Task
Write out the records below word for word, please.
———
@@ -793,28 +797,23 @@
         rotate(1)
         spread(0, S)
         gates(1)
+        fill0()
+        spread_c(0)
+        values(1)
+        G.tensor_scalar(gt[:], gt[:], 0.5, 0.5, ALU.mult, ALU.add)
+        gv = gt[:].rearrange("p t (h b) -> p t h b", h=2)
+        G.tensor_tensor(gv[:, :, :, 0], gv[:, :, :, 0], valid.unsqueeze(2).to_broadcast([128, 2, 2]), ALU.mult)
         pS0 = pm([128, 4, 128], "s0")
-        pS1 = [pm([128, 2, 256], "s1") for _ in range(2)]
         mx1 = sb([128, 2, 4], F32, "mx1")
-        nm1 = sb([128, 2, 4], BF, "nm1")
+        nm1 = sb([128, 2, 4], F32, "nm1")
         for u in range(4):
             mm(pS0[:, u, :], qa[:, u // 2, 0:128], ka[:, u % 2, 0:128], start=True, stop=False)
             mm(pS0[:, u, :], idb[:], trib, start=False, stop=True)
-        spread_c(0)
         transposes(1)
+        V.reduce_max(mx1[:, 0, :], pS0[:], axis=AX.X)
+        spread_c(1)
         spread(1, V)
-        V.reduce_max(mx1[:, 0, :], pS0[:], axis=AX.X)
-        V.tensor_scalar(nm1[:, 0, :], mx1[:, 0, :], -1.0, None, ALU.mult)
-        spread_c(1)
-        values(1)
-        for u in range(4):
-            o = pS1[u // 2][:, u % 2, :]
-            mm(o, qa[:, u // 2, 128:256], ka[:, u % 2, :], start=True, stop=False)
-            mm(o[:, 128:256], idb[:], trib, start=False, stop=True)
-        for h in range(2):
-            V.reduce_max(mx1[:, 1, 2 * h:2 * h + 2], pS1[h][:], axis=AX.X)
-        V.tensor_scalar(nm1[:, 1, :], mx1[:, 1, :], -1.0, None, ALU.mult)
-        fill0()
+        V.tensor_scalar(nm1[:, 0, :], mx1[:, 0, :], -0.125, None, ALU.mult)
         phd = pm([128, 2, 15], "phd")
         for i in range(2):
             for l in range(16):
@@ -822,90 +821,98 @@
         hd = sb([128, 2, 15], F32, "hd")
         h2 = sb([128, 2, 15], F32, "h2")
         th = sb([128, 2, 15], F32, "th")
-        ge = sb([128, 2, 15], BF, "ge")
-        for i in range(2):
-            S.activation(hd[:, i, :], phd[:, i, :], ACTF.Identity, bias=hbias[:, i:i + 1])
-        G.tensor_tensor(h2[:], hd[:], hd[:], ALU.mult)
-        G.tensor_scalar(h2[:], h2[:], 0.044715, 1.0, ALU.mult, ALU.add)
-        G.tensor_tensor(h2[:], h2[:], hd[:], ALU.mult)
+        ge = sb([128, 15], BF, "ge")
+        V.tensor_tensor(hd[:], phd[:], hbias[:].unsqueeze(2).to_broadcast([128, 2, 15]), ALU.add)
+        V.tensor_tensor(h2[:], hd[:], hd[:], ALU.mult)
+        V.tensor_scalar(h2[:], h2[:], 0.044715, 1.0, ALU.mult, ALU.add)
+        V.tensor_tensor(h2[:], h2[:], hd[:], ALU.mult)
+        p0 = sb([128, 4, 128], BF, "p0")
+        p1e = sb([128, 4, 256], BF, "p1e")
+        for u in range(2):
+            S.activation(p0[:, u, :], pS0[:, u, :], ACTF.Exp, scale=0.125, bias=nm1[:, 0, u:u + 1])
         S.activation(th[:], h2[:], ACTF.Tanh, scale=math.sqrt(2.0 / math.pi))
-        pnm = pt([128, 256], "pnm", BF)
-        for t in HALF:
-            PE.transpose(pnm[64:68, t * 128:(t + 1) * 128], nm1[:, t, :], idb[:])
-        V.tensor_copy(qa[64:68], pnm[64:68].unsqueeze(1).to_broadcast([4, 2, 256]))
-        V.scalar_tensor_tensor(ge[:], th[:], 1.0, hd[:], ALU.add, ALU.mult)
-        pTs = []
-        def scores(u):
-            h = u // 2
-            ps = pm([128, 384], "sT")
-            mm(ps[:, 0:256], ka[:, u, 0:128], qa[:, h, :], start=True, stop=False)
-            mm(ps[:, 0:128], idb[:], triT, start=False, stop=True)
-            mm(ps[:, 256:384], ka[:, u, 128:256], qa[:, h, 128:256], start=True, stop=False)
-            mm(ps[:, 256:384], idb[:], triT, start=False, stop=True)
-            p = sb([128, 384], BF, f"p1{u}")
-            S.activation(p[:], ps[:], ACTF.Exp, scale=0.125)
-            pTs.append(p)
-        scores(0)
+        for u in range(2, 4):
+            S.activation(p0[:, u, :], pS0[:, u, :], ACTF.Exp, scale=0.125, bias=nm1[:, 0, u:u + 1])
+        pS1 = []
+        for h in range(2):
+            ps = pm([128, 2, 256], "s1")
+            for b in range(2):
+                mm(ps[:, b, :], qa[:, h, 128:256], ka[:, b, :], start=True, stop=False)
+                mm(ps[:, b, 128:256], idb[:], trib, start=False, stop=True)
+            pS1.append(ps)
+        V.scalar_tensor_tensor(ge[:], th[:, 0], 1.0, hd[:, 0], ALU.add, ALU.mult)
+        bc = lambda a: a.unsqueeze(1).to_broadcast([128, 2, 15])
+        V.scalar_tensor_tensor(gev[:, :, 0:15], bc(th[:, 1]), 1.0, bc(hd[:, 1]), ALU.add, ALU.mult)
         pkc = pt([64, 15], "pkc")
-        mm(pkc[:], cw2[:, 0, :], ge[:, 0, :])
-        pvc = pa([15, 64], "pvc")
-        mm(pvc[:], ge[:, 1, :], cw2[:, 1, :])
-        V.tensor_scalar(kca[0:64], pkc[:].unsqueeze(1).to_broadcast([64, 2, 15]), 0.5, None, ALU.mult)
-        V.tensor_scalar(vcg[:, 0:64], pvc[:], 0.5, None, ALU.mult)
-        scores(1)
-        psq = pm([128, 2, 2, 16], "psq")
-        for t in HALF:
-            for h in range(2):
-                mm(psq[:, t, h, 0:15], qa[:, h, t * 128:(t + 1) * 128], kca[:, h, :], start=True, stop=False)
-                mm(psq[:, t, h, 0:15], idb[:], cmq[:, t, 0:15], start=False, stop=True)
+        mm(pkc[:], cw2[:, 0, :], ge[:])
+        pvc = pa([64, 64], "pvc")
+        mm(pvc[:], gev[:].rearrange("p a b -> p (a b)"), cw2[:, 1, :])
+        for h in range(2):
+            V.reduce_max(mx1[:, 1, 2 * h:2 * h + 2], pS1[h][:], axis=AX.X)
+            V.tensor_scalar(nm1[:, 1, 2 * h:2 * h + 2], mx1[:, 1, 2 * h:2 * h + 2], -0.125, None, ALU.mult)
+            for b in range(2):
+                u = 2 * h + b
———
Response
@@ -793,28 +797,23 @@
         rotate(1)
         spread(0, S)
         gates(1)
+        fill0()
+        spread_c(0)
+        values(1)
+        G.tensor_scalar(gt[:], gt[:], 0.5, 0.5, ALU.mult, ALU.add)
+        gv = gt[:].rearrange("p t (h b) -> p t h b", h=2)
+        G.tensor_tensor(gv[:, :, :, 0], gv[:, :, :, 0], valid.unsqueeze(2).to_broadcast([128, 2, 2]), ALU.mult)
         pS0 = pm([128, 4, 128], "s0")
-        pS1 = [pm([128, 2, 256], "s1") for _ in range(2)]
         mx1 = sb([128, 2, 4], F32, "mx1")
-        nm1 = sb([128, 2, 4], BF, "nm1")
+        nm1 = sb([128, 2, 4], F32, "nm1")
         for u in range(4):
             mm(pS0[:, u, :], qa[:, u // 2, 0:128], ka[:, u % 2, 0:128], start=True, stop=False)
             mm(pS0[:, u, :], idb[:], trib, start=False, stop=True)
-        spread_c(0)
         transposes(1)
+        V.reduce_max(mx1[:, 0, :], pS0[:], axis=AX.X)
+        spread_c(1)
         spread(1, V)
-        V.reduce_max(mx1[:, 0, :], pS0[:], axis=AX.X)
-        V.tensor_scalar(nm1[:, 0, :], mx1[:, 0, :], -1.0, None, ALU.mult)
-        spread_c(1)
-        values(1)
-        for u in range(4):
-            o = pS1[u // 2][:, u % 2, :]
-            mm(o, qa[:, u // 2, 128:256], ka[:, u % 2, :], start=True, stop=False)
-            mm(o[:, 128:256], idb[:], trib, start=False, stop=True)
-        for h in range(2):
-            V.reduce_max(mx1[:, 1, 2 * h:2 * h + 2], pS1[h][:], axis=AX.X)
-        V.tensor_scalar(nm1[:, 1, :], mx1[:, 1, :], -1.0, None, ALU.mult)
-        fill0()
+        V.tensor_scalar(nm1[:, 0, :], mx1[:, 0, :], -0.125, None, ALU.mult)
         phd = pm([128, 2, 15], "phd")
         for i in range(2):
             for l in range(16):
@@ -822,90 +821,98 @@
         hd = sb([128, 2, 15], F32, "hd")
         h2 = sb([128, 2, 15], F32, "h2")
         th = sb([128, 2, 15], F32, "th")
-        ge = sb([128, 2, 15], BF, "ge")
-        for i in range(2):
-            S.activation(hd[:, i, :], phd[:, i, :], ACTF.Identity, bias=hbias[:, i:i + 1])
-        G.tensor_tensor(h2[:], hd[:], hd[:], ALU.mult)
-        G.tensor_scalar(h2[:], h2[:], 0.044715, 1.0, ALU.mult, ALU.add)
-        G.tensor_tensor(h2[:], h2[:], hd[:], ALU.mult)
+        ge = sb([128, 15], BF, "ge")
+        V.tensor_tensor(hd[:], phd[:], hbias[:].unsqueeze(2).to_broadcast([128, 2, 15]), ALU.add)
+        V.tensor_tensor(h2[:], hd[:], hd[:], ALU.mult)
+        V.tensor_scalar(h2[:], h2[:], 0.044715, 1.0, ALU.mult, ALU.add)
+        V.tensor_tensor(h2[:], h2[:], hd[:], ALU.mult)
+        p0 = sb([128, 4, 128], BF, "p0")
+        p1e = sb([128, 4, 256], BF, "p1e")
+        for u in range(2):
+            S.activation(p0[:, u, :], pS0[:, u, :], ACTF.Exp, scale=0.125, bias=nm1[:, 0, u:u + 1])
         S.activation(th[:], h2[:], ACTF.Tanh, scale=math.sqrt(2.0 / math.pi))
-        pnm = pt([128, 256], "pnm", BF)
-        for t in HALF:
-            PE.transpose(pnm[64:68, t * 128:(t + 1) * 128], nm1[:, t, :], idb[:])
-        V.tensor_copy(qa[64:68], pnm[64:68].unsqueeze(1).to_broadcast([4, 2, 256]))
-        V.scalar_tensor_tensor(ge[:], th[:], 1.0, hd[:], ALU.add, ALU.mult)
-        pTs = []
-        def scores(u):
-            h = u // 2
-            ps = pm([128, 384], "sT")
-            mm(ps[:, 0:256], ka[:, u, 0:128], qa[:, h, :], start=True, stop=False)
-            mm(ps[:, 0:128], idb[:], triT, start=False, stop=True)
-            mm(ps[:, 256:384], ka[:, u, 128:256], qa[:, h, 128:256], start=True, stop=False)
-            mm(ps[:, 256:384], idb[:], triT, start=False, stop=True)
-            p = sb([128, 384], BF, f"p1{u}")
-            S.activation(p[:], ps[:], ACTF.Exp, scale=0.125)
-            pTs.append(p)
-        scores(0)
+        for u in range(2, 4):
+            S.activation(p0[:, u, :], pS0[:, u, :], ACTF.Exp, scale=0.125, bias=nm1[:, 0, u:u + 1])
+        pS1 = []
+        for h in range(2):
+            ps = pm([128, 2, 256], "s1")
+            for b in range(2):
+                mm(ps[:, b, :], qa[:, h, 128:256], ka[:, b, :], start=True, stop=False)
+                mm(ps[:, b, 128:256], idb[:], trib, start=False, stop=True)
+            pS1.append(ps)
+        V.scalar_tensor_tensor(ge[:], th[:, 0], 1.0, hd[:, 0], ALU.add, ALU.mult)
+        bc = lambda a: a.unsqueeze(1).to_broadcast([128, 2, 15])
+        V.scalar_tensor_tensor(gev[:, :, 0:15], bc(th[:, 1]), 1.0, bc(hd[:, 1]), ALU.add, ALU.mult)
         pkc = pt([64, 15], "pkc")
-        mm(pkc[:], cw2[:, 0, :], ge[:, 0, :])
-        pvc = pa([15, 64], "pvc")
-        mm(pvc[:], ge[:, 1, :], cw2[:, 1, :])
-        V.tensor_scalar(kca[0:64], pkc[:].unsqueeze(1).to_broadcast([64, 2, 15]), 0.5, None, ALU.mult)
-        V.tensor_scalar(vcg[:, 0:64], pvc[:], 0.5, None, ALU.mult)
-        scores(1)
-        psq = pm([128, 2, 2, 16], "psq")
-        for t in HALF:
-            for h in range(2):
-                mm(psq[:, t, h, 0:15], qa[:, h, t * 128:(t + 1) * 128], kca[:, h, :], start=True, stop=False)
-                mm(psq[:, t, h, 0:15], idb[:], cmq[:, t, 0:15], start=False, stop=True)
+        mm(pkc[:], cw2[:, 0, :], ge[:])
+        pvc = pa([64, 64], "pvc")
+        mm(pvc[:], gev[:].rearrange("p a b -> p (a b)"), cw2[:, 1, :])
+        for h in range(2):
+            V.reduce_max(mx1[:, 1, 2 * h:2 * h + 2], pS1[h][:], axis=AX.X)
+            V.tensor_scalar(nm1[:, 1, 2 * h:2 * h + 2], mx1[:, 1, 2 * h:2 * h + 2], -0.125, None, ALU.mult)
+            for b in range(2):
+                u = 2 * h + b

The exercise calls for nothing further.